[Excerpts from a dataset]
::::::::::

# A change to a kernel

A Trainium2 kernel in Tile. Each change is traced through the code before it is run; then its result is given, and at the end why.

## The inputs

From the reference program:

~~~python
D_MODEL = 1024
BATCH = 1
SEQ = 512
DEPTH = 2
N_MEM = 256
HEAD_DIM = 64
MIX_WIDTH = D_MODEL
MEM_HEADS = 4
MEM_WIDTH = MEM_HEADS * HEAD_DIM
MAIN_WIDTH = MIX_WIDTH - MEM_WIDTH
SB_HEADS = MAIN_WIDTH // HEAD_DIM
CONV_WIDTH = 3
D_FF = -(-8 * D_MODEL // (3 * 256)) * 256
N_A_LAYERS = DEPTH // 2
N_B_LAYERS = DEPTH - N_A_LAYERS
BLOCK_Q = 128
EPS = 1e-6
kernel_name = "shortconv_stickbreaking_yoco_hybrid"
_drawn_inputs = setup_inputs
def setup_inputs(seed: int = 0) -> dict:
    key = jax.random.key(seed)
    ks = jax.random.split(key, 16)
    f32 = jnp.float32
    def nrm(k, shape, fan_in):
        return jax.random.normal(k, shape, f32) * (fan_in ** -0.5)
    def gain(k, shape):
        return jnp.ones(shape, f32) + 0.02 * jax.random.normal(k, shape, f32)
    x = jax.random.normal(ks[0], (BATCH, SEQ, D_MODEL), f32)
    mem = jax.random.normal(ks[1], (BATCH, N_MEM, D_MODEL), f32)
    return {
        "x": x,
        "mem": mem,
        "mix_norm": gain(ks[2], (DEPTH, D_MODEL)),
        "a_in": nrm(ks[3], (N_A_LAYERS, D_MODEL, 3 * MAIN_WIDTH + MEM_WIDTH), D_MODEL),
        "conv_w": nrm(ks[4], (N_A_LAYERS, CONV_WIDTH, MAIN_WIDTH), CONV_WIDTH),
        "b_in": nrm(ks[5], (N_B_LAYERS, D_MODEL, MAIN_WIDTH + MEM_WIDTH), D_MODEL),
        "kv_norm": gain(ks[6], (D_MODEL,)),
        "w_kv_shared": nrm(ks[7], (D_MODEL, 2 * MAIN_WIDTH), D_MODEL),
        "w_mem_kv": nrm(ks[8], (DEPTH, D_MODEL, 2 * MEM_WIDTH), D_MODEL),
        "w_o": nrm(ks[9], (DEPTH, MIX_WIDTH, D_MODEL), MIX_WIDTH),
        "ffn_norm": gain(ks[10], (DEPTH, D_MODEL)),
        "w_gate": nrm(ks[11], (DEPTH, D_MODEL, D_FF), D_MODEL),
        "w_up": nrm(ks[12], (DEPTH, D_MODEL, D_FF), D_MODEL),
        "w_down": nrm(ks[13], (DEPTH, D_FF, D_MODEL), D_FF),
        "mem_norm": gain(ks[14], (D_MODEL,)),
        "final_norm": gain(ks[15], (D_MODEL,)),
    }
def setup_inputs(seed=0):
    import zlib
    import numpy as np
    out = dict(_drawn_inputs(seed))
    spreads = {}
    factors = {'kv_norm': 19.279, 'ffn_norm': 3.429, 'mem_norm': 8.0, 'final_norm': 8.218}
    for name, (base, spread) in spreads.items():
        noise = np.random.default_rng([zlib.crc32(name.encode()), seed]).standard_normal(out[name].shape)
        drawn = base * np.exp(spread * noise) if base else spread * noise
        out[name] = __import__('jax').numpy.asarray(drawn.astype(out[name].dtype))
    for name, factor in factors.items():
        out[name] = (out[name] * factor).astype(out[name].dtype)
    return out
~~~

::::::::::

About this exercise
All the lines above must be output exactly, with none omitted.

Exercise solution
# A change to a kernel

A Trainium2 kernel in Tile. Each change is traced through the code before it is run; then its result is given, and at the end why.

## The inputs

From the reference program:

~~~python
D_MODEL = 1024
BATCH = 1
SEQ = 512
DEPTH = 2
N_MEM = 256
HEAD_DIM = 64
MIX_WIDTH = D_MODEL
MEM_HEADS = 4
MEM_WIDTH = MEM_HEADS * HEAD_DIM
MAIN_WIDTH = MIX_WIDTH - MEM_WIDTH
SB_HEADS = MAIN_WIDTH // HEAD_DIM
CONV_WIDTH = 3
D_FF = -(-8 * D_MODEL // (3 * 256)) * 256
N_A_LAYERS = DEPTH // 2
N_B_LAYERS = DEPTH - N_A_LAYERS
BLOCK_Q = 128
EPS = 1e-6
kernel_name = "shortconv_stickbreaking_yoco_hybrid"
_drawn_inputs = setup_inputs
def setup_inputs(seed: int = 0) -> dict:
    key = jax.random.key(seed)
    ks = jax.random.split(key, 16)
    f32 = jnp.float32
    def nrm(k, shape, fan_in):
        return jax.random.normal(k, shape, f32) * (fan_in ** -0.5)
    def gain(k, shape):
        return jnp.ones(shape, f32) + 0.02 * jax.random.normal(k, shape, f32)
    x = jax.random.normal(ks[0], (BATCH, SEQ, D_MODEL), f32)
    mem = jax.random.normal(ks[1], (BATCH, N_MEM, D_MODEL), f32)
    return {
        "x": x,
        "mem": mem,
        "mix_norm": gain(ks[2], (DEPTH, D_MODEL)),
        "a_in": nrm(ks[3], (N_A_LAYERS, D_MODEL, 3 * MAIN_WIDTH + MEM_WIDTH), D_MODEL),
        "conv_w": nrm(ks[4], (N_A_LAYERS, CONV_WIDTH, MAIN_WIDTH), CONV_WIDTH),
        "b_in": nrm(ks[5], (N_B_LAYERS, D_MODEL, MAIN_WIDTH + MEM_WIDTH), D_MODEL),
        "kv_norm": gain(ks[6], (D_MODEL,)),
        "w_kv_shared": nrm(ks[7], (D_MODEL, 2 * MAIN_WIDTH), D_MODEL),
        "w_mem_kv": nrm(ks[8], (DEPTH, D_MODEL, 2 * MEM_WIDTH), D_MODEL),
        "w_o": nrm(ks[9], (DEPTH, MIX_WIDTH, D_MODEL), MIX_WIDTH),
        "ffn_norm": gain(ks[10], (DEPTH, D_MODEL)),
        "w_gate": nrm(ks[11], (DEPTH, D_MODEL, D_FF), D_MODEL),
        "w_up": nrm(ks[12], (DEPTH, D_MODEL, D_FF), D_MODEL),
        "w_down": nrm(ks[13], (DEPTH, D_FF, D_MODEL), D_FF),
        "mem_norm": gain(ks[14], (D_MODEL,)),
        "final_norm": gain(ks[15], (D_MODEL,)),
    }
def setup_inputs(seed=0):
    import zlib
    import numpy as np
    out = dict(_drawn_inputs(seed))
    spreads = {}
    factors = {'kv_norm': 19.279, 'ffn_norm': 3.429, 'mem_norm': 8.0, 'final_norm': 8.218}
    for name, (base, spread) in spreads.items():
        noise = np.random.default_rng([zlib.crc32(name.encode()), seed]).standard_normal(out[name].shape)
        drawn = base * np.exp(spread * noise) if base else spread * noise
        out[name] = __import__('jax').numpy.asarray(drawn.astype(out[name].dtype))
    for name, factor in factors.items():
        out[name] = (out[name] * factor).astype(out[name].dtype)
    return out
~~~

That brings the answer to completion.